--- LISTED RECORDS Enclosed Below ---

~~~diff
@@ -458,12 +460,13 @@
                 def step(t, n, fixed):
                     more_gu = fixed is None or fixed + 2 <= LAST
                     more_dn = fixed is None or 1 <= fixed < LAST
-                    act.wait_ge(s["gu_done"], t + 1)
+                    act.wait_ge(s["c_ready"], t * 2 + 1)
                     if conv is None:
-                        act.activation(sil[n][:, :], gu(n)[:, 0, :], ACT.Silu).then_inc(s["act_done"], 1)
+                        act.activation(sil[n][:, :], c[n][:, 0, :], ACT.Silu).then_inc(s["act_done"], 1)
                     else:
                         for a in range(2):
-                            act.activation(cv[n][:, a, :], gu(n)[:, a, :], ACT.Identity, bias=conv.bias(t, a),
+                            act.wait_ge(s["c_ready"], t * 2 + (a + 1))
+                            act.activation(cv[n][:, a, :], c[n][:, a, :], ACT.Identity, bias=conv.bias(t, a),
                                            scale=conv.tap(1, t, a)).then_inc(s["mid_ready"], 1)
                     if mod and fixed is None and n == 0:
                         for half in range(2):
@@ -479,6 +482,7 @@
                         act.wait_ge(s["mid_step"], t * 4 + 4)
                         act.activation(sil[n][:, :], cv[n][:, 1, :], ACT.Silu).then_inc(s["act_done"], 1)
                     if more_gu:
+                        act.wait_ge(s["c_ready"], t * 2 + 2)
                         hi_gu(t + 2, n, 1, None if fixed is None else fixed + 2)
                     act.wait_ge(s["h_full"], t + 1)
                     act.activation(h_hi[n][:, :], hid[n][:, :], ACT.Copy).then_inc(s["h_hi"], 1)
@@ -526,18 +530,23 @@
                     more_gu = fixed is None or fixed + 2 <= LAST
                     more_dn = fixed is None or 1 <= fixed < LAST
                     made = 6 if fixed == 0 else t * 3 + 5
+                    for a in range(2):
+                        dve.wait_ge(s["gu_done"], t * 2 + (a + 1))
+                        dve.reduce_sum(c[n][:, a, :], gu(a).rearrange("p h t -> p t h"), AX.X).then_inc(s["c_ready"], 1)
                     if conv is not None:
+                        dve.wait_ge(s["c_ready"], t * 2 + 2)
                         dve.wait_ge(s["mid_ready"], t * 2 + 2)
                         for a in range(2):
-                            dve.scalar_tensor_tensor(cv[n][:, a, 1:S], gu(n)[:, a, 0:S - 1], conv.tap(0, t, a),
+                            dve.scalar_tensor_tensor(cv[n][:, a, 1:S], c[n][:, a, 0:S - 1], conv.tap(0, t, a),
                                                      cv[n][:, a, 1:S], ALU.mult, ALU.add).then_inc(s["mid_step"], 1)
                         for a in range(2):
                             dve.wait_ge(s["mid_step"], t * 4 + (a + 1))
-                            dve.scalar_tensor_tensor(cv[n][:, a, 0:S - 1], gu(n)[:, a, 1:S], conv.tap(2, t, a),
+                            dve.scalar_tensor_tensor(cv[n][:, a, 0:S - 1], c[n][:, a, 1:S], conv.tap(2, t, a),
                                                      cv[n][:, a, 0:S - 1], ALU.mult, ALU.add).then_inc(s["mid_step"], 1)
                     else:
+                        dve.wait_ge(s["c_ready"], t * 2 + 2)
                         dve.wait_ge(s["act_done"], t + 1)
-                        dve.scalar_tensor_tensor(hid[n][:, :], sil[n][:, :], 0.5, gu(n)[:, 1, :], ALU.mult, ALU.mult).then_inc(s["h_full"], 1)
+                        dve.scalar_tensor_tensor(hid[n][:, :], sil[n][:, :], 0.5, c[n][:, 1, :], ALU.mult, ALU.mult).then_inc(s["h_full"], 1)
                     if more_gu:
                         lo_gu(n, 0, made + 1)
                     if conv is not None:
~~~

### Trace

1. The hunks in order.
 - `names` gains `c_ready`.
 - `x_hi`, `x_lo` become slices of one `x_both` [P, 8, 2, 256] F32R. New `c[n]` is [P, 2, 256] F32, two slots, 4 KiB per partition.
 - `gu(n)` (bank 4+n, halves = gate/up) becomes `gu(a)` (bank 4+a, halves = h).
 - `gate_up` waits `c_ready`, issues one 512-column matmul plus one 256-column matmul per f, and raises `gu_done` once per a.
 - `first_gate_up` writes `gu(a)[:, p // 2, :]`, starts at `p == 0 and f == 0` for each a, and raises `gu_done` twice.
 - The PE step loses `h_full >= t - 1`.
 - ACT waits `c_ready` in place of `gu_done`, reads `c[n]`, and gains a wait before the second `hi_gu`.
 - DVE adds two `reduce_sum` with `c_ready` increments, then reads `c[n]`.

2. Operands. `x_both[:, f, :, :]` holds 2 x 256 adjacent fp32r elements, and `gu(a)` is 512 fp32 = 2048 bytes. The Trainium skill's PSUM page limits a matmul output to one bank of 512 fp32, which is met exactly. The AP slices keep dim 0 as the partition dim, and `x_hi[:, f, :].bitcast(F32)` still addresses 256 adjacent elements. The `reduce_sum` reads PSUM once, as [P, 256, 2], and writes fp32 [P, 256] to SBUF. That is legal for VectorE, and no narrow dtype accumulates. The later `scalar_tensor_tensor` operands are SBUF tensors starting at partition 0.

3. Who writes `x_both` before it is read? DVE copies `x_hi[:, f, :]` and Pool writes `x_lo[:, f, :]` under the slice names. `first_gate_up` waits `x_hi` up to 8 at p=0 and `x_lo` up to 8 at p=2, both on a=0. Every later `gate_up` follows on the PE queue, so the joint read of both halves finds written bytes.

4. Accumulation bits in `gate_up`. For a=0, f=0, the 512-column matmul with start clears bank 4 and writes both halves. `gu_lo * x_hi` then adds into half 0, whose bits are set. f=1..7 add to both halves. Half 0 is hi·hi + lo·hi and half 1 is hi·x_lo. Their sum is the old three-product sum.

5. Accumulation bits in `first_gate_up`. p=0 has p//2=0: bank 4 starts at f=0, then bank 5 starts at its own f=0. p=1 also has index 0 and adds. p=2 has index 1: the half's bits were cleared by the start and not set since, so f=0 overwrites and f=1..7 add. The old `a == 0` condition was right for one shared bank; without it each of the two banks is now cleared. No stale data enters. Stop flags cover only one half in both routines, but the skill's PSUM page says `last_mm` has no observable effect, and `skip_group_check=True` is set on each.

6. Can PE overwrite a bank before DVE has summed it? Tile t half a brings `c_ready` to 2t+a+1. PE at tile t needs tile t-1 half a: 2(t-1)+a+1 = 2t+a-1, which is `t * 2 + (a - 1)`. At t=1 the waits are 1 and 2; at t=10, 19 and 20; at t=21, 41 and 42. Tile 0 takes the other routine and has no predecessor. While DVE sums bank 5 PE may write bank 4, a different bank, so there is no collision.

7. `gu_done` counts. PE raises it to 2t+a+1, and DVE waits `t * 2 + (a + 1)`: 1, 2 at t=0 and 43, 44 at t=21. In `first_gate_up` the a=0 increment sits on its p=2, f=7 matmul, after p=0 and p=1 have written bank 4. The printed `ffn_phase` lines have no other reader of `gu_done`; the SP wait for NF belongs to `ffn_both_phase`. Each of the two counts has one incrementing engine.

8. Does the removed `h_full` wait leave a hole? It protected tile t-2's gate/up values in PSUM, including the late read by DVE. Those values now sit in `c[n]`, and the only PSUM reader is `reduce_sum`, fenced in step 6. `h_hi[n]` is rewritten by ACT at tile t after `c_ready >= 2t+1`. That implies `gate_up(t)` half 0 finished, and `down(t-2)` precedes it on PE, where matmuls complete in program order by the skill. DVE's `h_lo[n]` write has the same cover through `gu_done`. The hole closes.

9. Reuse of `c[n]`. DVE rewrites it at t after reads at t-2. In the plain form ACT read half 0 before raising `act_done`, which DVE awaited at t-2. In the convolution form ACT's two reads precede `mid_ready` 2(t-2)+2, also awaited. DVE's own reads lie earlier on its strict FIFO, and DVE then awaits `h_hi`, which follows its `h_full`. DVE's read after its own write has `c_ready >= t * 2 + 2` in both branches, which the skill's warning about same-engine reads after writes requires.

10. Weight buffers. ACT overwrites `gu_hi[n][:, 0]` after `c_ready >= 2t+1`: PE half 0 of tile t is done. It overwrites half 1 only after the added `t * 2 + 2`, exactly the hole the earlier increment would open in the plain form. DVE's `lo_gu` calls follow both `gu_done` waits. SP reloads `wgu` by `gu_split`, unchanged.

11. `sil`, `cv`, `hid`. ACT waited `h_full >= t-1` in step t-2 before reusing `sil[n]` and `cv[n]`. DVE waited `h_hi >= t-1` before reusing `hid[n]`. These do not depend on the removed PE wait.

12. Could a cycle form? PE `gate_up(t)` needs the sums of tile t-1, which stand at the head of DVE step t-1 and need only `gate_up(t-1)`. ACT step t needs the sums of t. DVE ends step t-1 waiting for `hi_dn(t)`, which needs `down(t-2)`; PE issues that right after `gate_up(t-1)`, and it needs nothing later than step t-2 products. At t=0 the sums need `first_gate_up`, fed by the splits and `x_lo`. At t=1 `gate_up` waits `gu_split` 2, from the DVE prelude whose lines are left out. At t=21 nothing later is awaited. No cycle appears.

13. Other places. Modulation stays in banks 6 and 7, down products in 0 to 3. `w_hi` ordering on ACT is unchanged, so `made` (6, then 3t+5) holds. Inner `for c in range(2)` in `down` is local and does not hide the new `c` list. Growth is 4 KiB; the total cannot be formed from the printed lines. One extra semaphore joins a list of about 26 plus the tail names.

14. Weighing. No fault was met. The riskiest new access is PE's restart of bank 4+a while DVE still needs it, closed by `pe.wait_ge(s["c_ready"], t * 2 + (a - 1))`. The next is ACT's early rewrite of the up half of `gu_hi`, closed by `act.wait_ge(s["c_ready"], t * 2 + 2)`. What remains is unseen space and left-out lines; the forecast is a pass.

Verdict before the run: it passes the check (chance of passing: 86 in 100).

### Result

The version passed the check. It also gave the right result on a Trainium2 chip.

--- End of Enclosed LISTED RECORDS ---

| YOUR INSTRUCTIONS |
Give back exactly the lines above, from the line containing "1. The hunks in order." through the line containing "3. Who writes", with both end lines and nothing more.

| REPLY TO THE TASK |
1. The hunks in order.
 - `names` gains `c_ready`.
 - `x_hi`, `x_lo` become slices of one `x_both` [P, 8, 2, 256] F32R. New `c[n]` is [P, 2, 256] F32, two slots, 4 KiB per partition.
 - `gu(n)` (bank 4+n, halves = gate/up) becomes `gu(a)` (bank 4+a, halves = h).
 - `gate_up` waits `c_ready`, issues one 512-column matmul plus one 256-column matmul per f, and raises `gu_done` once per a.
 - `first_gate_up` writes `gu(a)[:, p // 2, :]`, starts at `p == 0 and f == 0` for each a, and raises `gu_done` twice.
 - The PE step loses `h_full >= t - 1`.
 - ACT waits `c_ready` in place of `gu_done`, reads `c[n]`, and gains a wait before the second `hi_gu`.
 - DVE adds two `reduce_sum` with `c_ready` increments, then reads `c[n]`.

2. Operands. `x_both[:, f, :, :]` holds 2 x 256 adjacent fp32r elements, and `gu(a)` is 512 fp32 = 2048 bytes. The Trainium skill's PSUM page limits a matmul output to one bank of 512 fp32, which is met exactly. The AP slices keep dim 0 as the partition dim, and `x_hi[:, f, :].bitcast(F32)` still addresses 256 adjacent elements. The `reduce_sum` reads PSUM once, as [P, 256, 2], and writes fp32 [P, 256] to SBUF. That is legal for VectorE, and no narrow dtype accumulates. The later `scalar_tensor_tensor` operands are SBUF tensors starting at partition 0.

3. Who writes `x_both` before it is read? DVE copies `x_hi[:, f, :]` and Pool writes `x_lo[:, f, :]` under the slice names. `first_gate_up` waits `x_hi` up to 8 at p=0 and `x_lo` up to 8 at p=2, both on a=0. Every later `gate_up` follows on the PE queue, so the joint read of both halves finds written bytes.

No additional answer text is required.